[Excerpts from a dataset]
######

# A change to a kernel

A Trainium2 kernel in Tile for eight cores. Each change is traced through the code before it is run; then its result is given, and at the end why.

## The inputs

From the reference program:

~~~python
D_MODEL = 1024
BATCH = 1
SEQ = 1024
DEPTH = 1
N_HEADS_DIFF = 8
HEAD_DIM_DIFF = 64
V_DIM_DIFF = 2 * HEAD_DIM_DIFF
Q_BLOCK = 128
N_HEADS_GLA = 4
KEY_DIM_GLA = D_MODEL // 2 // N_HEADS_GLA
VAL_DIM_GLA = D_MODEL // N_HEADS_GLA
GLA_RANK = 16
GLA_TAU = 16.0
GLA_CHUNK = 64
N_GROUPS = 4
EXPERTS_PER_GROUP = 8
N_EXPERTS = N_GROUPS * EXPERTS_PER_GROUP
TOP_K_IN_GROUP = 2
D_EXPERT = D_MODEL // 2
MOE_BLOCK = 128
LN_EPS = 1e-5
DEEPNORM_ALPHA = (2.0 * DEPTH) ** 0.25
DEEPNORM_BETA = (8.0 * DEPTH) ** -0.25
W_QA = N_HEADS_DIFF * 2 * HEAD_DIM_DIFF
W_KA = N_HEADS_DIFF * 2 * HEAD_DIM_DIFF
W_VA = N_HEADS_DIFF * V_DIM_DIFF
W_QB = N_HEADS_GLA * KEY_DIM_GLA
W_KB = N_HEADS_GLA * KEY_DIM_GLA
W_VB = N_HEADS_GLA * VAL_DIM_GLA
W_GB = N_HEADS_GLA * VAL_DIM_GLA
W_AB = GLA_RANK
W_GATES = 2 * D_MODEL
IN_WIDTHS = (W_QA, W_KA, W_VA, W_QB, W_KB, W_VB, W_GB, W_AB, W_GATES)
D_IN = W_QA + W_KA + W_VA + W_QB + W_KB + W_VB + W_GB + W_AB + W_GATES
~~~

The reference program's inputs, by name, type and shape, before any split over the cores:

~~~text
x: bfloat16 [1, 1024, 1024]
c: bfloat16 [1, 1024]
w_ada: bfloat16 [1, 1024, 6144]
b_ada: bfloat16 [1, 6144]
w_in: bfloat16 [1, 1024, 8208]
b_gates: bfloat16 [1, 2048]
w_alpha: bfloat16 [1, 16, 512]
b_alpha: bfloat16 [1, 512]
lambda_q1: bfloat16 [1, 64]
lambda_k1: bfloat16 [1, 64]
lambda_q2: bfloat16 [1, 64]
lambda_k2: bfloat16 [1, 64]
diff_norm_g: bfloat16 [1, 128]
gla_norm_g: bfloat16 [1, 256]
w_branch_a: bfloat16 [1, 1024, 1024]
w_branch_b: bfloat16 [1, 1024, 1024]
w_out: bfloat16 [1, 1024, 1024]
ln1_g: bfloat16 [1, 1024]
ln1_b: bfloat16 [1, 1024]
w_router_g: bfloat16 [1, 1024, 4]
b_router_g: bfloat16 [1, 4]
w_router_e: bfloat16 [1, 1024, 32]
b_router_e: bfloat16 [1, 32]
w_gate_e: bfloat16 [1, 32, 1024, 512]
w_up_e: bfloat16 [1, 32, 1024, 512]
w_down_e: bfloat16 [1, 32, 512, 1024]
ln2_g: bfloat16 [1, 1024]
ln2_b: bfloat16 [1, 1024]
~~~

######

Goal of the exercise:
The answer should be nothing more than the lines from the one with "HEAD_DIM_DIFF = 64" through the end of the entries, restated word for word.

Solution to the exercise:
HEAD_DIM_DIFF = 64
V_DIM_DIFF = 2 * HEAD_DIM_DIFF
Q_BLOCK = 128
N_HEADS_GLA = 4
KEY_DIM_GLA = D_MODEL // 2 // N_HEADS_GLA
VAL_DIM_GLA = D_MODEL // N_HEADS_GLA
GLA_RANK = 16
GLA_TAU = 16.0
GLA_CHUNK = 64
N_GROUPS = 4
EXPERTS_PER_GROUP = 8
N_EXPERTS = N_GROUPS * EXPERTS_PER_GROUP
TOP_K_IN_GROUP = 2
D_EXPERT = D_MODEL // 2
MOE_BLOCK = 128
LN_EPS = 1e-5
DEEPNORM_ALPHA = (2.0 * DEPTH) ** 0.25
DEEPNORM_BETA = (8.0 * DEPTH) ** -0.25
W_QA = N_HEADS_DIFF * 2 * HEAD_DIM_DIFF
W_KA = N_HEADS_DIFF * 2 * HEAD_DIM_DIFF
W_VA = N_HEADS_DIFF * V_DIM_DIFF
W_QB = N_HEADS_GLA * KEY_DIM_GLA
W_KB = N_HEADS_GLA * KEY_DIM_GLA
W_VB = N_HEADS_GLA * VAL_DIM_GLA
W_GB = N_HEADS_GLA * VAL_DIM_GLA
W_AB = GLA_RANK
W_GATES = 2 * D_MODEL
IN_WIDTHS = (W_QA, W_KA, W_VA, W_QB, W_KB, W_VB, W_GB, W_AB, W_GATES)
D_IN = W_QA + W_KA + W_VA + W_QB + W_KB + W_VB + W_GB + W_AB + W_GATES
~~~

The reference program's inputs, by name, type and shape, before any split over the cores:

~~~text
x: bfloat16 [1, 1024, 1024]
c: bfloat16 [1, 1024]
w_ada: bfloat16 [1, 1024, 6144]
b_ada: bfloat16 [1, 6144]
w_in: bfloat16 [1, 1024, 8208]
b_gates: bfloat16 [1, 2048]
w_alpha: bfloat16 [1, 16, 512]
b_alpha: bfloat16 [1, 512]
lambda_q1: bfloat16 [1, 64]
lambda_k1: bfloat16 [1, 64]
lambda_q2: bfloat16 [1, 64]
lambda_k2: bfloat16 [1, 64]
diff_norm_g: bfloat16 [1, 128]
gla_norm_g: bfloat16 [1, 256]
w_branch_a: bfloat16 [1, 1024, 1024]
w_branch_b: bfloat16 [1, 1024, 1024]
w_out: bfloat16 [1, 1024, 1024]
ln1_g: bfloat16 [1, 1024]
ln1_b: bfloat16 [1, 1024]
w_router_g: bfloat16 [1, 1024, 4]
b_router_g: bfloat16 [1, 4]
w_router_e: bfloat16 [1, 1024, 32]
b_router_e: bfloat16 [1, 32]
w_gate_e: bfloat16 [1, 32, 1024, 512]
w_up_e: bfloat16 [1, 32, 1024, 512]
w_down_e: bfloat16 [1, 32, 512, 1024]
ln2_g: bfloat16 [1, 1024]
ln2_b: bfloat16 [1, 1024]
~~~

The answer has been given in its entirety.